- Work to complete -
Please start at the first line of the records beneath and quote each line exactly, ending with the line containing "64 it returns".

- The data -
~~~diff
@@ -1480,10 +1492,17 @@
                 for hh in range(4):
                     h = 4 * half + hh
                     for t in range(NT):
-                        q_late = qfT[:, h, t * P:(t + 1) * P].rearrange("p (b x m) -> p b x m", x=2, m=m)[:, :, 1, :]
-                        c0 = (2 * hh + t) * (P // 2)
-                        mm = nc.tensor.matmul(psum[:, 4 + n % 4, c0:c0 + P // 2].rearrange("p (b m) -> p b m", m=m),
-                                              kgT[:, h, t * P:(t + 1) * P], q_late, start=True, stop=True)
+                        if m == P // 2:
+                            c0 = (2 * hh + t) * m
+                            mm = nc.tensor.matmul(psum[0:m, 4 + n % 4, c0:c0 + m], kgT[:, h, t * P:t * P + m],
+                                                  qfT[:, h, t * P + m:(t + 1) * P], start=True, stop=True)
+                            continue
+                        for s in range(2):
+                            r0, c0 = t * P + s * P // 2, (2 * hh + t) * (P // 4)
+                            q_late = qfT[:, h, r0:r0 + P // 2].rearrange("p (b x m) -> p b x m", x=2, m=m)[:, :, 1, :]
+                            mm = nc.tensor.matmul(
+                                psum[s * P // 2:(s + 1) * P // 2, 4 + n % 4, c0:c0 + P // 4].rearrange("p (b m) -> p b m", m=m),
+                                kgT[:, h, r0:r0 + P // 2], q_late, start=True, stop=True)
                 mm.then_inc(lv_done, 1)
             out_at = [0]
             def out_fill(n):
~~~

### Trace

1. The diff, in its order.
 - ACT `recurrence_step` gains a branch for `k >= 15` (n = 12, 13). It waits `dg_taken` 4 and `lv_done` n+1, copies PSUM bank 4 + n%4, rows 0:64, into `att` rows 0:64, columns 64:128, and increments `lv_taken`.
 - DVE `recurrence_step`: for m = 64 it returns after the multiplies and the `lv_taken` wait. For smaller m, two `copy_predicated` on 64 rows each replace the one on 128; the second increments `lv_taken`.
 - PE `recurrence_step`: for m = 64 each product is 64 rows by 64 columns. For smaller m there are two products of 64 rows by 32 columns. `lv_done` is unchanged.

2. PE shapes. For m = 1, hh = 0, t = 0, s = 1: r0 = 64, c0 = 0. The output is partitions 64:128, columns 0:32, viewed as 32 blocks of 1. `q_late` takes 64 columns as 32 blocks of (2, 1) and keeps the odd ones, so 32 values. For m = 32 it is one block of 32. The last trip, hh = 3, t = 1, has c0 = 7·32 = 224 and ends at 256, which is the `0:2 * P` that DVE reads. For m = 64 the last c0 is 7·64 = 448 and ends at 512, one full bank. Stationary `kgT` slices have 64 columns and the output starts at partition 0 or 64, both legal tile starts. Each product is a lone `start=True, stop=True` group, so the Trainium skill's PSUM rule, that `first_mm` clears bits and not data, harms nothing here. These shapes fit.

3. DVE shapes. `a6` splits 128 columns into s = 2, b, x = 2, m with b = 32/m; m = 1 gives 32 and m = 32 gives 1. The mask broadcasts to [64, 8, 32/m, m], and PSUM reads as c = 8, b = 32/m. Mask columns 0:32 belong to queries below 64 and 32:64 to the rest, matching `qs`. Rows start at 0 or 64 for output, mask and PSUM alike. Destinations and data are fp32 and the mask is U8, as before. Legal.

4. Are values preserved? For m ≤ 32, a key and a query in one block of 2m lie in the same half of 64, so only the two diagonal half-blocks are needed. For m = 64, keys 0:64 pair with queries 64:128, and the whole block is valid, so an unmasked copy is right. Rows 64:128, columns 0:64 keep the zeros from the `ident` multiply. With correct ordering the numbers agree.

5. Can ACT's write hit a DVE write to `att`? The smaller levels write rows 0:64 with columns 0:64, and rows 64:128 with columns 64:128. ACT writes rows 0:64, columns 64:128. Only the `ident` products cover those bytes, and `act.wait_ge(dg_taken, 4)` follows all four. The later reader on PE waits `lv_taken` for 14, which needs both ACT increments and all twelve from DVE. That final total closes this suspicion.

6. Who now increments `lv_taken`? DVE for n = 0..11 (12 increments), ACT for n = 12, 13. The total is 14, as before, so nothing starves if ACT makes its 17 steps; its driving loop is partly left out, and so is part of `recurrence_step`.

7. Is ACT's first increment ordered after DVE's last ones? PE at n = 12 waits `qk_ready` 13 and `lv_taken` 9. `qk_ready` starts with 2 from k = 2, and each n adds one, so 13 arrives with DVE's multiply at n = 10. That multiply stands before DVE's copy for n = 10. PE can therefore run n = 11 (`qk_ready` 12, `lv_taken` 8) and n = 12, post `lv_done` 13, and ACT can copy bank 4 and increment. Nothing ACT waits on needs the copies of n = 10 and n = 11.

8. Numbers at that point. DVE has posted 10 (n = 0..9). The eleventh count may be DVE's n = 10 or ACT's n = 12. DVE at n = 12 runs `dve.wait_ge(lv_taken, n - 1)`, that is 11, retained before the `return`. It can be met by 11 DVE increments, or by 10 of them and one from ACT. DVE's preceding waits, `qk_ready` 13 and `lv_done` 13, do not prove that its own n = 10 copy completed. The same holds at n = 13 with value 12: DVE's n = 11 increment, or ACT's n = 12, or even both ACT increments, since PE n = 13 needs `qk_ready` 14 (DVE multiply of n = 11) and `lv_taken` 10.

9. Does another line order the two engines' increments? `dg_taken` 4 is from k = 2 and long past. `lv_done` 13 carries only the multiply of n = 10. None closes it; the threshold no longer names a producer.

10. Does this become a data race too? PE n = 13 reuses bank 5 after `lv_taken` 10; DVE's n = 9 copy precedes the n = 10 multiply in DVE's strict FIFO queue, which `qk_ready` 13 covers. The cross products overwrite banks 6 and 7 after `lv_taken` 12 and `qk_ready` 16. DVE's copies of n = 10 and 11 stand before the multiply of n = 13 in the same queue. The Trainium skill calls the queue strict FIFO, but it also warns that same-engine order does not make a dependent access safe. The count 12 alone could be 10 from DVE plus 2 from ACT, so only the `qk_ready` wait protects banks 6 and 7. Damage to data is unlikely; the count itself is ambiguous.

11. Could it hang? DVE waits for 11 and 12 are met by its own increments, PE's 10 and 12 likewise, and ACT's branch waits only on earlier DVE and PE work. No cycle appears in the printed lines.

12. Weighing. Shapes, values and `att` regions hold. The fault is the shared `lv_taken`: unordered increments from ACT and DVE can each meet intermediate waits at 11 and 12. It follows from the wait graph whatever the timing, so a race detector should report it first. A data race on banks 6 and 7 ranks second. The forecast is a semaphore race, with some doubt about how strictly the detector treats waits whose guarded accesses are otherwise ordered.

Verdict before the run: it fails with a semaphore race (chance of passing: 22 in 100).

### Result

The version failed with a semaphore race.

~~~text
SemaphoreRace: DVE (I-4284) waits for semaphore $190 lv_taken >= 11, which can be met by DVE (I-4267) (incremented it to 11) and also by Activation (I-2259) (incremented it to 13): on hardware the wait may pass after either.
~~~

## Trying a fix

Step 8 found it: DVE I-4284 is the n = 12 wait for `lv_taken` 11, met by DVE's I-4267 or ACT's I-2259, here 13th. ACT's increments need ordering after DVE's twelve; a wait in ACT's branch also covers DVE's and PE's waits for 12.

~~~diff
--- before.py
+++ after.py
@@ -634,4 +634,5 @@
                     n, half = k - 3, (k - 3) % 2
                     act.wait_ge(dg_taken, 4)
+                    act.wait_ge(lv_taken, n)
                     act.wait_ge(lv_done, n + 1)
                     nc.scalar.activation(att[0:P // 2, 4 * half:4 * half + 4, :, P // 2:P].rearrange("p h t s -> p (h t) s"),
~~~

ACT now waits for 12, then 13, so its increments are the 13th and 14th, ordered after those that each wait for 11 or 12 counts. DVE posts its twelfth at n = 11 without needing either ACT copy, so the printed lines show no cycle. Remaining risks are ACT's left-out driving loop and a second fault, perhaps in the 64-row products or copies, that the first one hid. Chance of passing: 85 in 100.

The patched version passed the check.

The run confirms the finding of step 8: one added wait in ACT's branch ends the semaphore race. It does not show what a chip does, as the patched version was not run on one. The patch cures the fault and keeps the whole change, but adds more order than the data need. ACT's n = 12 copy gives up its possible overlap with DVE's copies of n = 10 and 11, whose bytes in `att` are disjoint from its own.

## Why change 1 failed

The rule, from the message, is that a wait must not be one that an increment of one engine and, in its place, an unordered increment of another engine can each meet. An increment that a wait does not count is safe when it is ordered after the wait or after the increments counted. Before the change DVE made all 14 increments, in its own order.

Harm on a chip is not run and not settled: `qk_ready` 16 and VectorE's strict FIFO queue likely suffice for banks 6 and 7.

- Task answer -
~~~diff
@@ -1480,10 +1492,17 @@
                 for hh in range(4):
                     h = 4 * half + hh
                     for t in range(NT):
-                        q_late = qfT[:, h, t * P:(t + 1) * P].rearrange("p (b x m) -> p b x m", x=2, m=m)[:, :, 1, :]
-                        c0 = (2 * hh + t) * (P // 2)
-                        mm = nc.tensor.matmul(psum[:, 4 + n % 4, c0:c0 + P // 2].rearrange("p (b m) -> p b m", m=m),
-                                              kgT[:, h, t * P:(t + 1) * P], q_late, start=True, stop=True)
+                        if m == P // 2:
+                            c0 = (2 * hh + t) * m
+                            mm = nc.tensor.matmul(psum[0:m, 4 + n % 4, c0:c0 + m], kgT[:, h, t * P:t * P + m],
+                                                  qfT[:, h, t * P + m:(t + 1) * P], start=True, stop=True)
+                            continue
+                        for s in range(2):
+                            r0, c0 = t * P + s * P // 2, (2 * hh + t) * (P // 4)
+                            q_late = qfT[:, h, r0:r0 + P // 2].rearrange("p (b x m) -> p b x m", x=2, m=m)[:, :, 1, :]
+                            mm = nc.tensor.matmul(
+                                psum[s * P // 2:(s + 1) * P // 2, 4 + n % 4, c0:c0 + P // 4].rearrange("p (b m) -> p b m", m=m),
+                                kgT[:, h, r0:r0 + P // 2], q_late, start=True, stop=True)
                 mm.then_inc(lv_done, 1)
             out_at = [0]
             def out_fill(n):
~~~

### Trace

1. The diff, in its order.
 - ACT `recurrence_step` gains a branch for `k >= 15` (n = 12, 13). It waits `dg_taken` 4 and `lv_done` n+1, copies PSUM bank 4 + n%4, rows 0:64, into `att` rows 0:64, columns 64:128, and increments `lv_taken`.
 - DVE `recurrence_step`: for m = 64 it returns after the multiplies and the `lv_taken` wait. For smaller m, two `copy_predicated` on 64 rows each replace the one on 128; the second increments `lv_taken`.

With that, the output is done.